Entries taken from a collection
- Opening Delimiter -
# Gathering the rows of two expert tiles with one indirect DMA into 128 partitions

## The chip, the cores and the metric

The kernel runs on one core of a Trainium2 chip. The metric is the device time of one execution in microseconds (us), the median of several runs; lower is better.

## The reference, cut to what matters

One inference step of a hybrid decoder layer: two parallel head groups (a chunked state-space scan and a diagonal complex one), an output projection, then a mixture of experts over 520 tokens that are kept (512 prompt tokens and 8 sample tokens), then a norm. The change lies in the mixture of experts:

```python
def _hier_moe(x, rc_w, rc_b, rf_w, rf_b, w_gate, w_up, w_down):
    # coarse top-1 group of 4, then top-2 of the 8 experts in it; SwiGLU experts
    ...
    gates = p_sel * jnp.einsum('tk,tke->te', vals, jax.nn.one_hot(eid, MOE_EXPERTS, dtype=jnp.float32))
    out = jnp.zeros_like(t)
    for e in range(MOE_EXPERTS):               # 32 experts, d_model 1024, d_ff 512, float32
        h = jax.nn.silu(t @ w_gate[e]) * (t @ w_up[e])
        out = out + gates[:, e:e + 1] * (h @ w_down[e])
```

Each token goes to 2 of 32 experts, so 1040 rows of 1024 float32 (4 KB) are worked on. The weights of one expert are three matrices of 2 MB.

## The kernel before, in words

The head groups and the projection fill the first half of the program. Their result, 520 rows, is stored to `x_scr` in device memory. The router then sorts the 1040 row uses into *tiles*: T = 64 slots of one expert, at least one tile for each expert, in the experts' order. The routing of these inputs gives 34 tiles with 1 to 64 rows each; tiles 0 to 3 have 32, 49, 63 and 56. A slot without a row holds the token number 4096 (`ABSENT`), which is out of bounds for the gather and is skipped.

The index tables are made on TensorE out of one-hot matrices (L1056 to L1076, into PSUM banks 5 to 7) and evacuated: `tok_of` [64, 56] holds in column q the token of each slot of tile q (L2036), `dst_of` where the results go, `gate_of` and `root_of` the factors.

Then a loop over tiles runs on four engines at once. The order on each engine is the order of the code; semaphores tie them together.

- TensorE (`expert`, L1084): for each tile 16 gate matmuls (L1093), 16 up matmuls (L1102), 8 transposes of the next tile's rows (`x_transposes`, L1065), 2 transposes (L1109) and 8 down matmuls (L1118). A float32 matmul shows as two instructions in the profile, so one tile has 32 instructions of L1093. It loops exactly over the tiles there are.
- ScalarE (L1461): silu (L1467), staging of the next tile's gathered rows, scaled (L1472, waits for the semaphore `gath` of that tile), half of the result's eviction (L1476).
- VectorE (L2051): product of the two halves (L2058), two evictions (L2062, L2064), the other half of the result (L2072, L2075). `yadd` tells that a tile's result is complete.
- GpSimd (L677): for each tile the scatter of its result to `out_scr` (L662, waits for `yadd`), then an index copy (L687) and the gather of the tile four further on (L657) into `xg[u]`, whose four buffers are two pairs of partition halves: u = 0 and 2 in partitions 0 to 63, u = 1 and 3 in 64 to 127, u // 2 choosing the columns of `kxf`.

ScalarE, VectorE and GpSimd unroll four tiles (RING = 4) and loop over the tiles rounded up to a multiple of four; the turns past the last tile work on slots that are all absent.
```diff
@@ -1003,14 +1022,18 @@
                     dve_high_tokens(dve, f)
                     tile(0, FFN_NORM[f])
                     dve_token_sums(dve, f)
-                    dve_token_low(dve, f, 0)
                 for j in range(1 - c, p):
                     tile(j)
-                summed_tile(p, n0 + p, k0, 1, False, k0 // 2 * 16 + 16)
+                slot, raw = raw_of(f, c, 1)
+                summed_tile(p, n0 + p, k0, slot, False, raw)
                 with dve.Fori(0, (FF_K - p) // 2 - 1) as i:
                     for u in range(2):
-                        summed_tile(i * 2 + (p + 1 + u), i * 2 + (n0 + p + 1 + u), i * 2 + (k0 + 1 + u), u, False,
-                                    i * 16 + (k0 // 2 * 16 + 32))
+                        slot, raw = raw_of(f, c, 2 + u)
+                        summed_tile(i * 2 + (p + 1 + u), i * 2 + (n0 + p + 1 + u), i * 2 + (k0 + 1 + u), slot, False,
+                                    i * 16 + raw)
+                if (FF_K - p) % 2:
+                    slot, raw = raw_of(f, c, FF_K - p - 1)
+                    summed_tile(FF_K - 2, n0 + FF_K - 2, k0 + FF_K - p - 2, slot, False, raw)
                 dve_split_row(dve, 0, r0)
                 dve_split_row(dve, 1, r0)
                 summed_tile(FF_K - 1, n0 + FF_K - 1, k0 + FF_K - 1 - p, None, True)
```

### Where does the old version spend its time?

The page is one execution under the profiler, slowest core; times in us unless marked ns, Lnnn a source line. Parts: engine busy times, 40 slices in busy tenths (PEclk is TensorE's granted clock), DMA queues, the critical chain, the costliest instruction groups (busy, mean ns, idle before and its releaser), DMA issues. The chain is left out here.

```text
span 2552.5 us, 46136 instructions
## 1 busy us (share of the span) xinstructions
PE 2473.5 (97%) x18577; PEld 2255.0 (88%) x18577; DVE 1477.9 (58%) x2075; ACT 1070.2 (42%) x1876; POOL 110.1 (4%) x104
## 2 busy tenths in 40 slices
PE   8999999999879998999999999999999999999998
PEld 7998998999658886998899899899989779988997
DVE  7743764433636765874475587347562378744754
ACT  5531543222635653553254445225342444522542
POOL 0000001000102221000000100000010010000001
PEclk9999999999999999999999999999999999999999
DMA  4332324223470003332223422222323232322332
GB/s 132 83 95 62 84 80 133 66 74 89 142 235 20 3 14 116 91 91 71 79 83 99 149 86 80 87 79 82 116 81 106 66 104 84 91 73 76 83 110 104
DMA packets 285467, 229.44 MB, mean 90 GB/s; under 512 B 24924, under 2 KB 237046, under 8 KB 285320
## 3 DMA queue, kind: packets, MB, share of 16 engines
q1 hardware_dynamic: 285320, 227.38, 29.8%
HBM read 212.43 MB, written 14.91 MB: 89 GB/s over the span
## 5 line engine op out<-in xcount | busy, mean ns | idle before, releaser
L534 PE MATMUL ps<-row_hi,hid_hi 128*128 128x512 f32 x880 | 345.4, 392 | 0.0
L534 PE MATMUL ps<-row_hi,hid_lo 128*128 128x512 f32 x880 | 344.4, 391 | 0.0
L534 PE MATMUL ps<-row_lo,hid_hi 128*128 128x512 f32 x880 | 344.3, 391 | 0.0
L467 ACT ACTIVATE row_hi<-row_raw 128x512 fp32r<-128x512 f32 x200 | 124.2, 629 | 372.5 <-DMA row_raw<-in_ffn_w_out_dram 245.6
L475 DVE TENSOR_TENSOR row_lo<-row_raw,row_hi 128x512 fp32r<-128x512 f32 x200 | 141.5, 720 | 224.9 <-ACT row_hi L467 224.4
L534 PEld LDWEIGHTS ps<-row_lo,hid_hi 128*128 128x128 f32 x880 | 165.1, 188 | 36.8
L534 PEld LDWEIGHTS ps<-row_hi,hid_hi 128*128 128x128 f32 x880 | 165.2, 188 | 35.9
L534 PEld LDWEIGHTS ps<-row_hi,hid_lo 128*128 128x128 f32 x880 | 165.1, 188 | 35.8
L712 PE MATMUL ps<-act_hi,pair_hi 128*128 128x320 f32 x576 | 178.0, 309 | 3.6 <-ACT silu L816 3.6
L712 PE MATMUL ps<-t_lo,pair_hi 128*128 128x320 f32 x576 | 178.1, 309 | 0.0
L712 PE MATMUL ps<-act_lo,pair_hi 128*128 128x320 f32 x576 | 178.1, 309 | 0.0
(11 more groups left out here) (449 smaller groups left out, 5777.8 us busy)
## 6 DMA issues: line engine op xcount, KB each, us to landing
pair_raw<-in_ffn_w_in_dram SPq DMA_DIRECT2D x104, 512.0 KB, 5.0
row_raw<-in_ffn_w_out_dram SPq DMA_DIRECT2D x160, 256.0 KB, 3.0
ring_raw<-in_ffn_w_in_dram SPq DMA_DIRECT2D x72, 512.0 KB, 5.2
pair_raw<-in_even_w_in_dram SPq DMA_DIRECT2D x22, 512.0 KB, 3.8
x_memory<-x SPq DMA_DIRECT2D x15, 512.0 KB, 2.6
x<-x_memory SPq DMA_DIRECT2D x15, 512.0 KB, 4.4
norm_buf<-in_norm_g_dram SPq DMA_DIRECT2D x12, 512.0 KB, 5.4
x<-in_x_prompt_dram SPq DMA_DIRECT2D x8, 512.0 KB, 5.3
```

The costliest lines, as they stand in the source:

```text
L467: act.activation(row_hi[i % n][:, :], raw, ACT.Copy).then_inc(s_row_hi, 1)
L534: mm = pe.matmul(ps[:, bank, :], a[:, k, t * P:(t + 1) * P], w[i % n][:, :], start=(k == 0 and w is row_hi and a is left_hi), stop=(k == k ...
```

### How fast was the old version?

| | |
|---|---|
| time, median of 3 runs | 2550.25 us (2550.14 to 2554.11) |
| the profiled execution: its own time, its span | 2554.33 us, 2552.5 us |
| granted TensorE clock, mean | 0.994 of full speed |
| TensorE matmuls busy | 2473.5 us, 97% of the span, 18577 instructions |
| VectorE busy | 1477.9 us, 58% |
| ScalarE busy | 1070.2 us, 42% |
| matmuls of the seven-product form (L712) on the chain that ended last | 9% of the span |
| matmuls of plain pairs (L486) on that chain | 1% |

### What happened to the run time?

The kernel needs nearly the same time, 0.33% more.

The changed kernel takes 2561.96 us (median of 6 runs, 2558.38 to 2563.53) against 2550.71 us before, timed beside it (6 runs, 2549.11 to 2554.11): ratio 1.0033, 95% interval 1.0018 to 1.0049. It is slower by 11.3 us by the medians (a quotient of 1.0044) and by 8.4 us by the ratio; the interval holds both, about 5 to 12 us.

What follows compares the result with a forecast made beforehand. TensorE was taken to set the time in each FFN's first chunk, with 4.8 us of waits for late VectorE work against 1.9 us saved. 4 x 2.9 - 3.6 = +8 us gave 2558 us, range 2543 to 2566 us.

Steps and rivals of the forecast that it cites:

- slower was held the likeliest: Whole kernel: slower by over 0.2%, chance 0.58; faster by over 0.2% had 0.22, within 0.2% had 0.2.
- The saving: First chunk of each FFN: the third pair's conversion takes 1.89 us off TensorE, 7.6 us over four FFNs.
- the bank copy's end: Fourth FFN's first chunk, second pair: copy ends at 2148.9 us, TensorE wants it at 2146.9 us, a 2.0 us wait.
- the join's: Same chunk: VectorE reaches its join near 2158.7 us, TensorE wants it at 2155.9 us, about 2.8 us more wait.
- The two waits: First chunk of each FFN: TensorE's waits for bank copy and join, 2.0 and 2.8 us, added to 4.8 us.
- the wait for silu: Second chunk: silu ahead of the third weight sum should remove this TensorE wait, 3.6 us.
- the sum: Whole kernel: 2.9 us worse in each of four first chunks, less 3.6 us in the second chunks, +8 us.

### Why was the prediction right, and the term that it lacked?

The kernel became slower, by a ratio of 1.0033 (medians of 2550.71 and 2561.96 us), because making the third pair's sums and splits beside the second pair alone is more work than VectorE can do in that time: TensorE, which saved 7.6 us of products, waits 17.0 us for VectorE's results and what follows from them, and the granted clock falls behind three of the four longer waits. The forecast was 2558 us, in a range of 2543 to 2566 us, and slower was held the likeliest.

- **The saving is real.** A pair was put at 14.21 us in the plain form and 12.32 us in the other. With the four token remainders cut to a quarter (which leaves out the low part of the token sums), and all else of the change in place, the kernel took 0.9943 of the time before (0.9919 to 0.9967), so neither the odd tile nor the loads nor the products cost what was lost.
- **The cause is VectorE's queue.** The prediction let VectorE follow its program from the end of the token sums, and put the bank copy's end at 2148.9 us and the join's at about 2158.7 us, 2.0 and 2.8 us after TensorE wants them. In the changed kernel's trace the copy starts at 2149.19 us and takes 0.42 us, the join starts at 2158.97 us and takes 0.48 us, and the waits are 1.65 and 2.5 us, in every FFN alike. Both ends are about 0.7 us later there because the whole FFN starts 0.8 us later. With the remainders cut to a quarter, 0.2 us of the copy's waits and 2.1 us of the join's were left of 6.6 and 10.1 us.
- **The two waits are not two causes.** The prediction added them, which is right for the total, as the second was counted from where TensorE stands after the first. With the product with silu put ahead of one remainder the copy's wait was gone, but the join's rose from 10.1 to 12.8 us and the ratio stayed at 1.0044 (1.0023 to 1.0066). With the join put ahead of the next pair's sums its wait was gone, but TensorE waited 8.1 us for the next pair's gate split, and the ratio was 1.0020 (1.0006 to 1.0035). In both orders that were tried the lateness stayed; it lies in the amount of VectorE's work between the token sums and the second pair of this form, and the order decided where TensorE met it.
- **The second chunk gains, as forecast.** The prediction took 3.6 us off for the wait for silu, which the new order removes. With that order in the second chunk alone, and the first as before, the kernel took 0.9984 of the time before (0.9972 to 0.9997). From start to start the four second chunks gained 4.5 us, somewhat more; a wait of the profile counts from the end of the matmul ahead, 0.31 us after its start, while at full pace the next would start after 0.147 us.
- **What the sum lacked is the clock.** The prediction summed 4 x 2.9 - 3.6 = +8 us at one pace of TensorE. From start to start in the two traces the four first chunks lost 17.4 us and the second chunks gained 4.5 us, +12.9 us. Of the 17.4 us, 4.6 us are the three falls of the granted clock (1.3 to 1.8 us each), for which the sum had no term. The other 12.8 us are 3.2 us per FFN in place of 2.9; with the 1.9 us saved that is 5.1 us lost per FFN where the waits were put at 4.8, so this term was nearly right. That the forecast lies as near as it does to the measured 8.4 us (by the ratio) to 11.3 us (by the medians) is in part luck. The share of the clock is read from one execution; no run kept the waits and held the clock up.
- Closing Delimiter -
Your answer must be the data above, copied exactly from its first line through the line containing "## The reference, cut to what matters", and nothing more.

# Gathering the rows of two expert tiles with one indirect DMA into 128 partitions

## The chip, the cores and the metric

The kernel runs on one core of a Trainium2 chip. The metric is the device time of one execution in microseconds (us), the median of several runs; lower is better.

## The reference, cut to what matters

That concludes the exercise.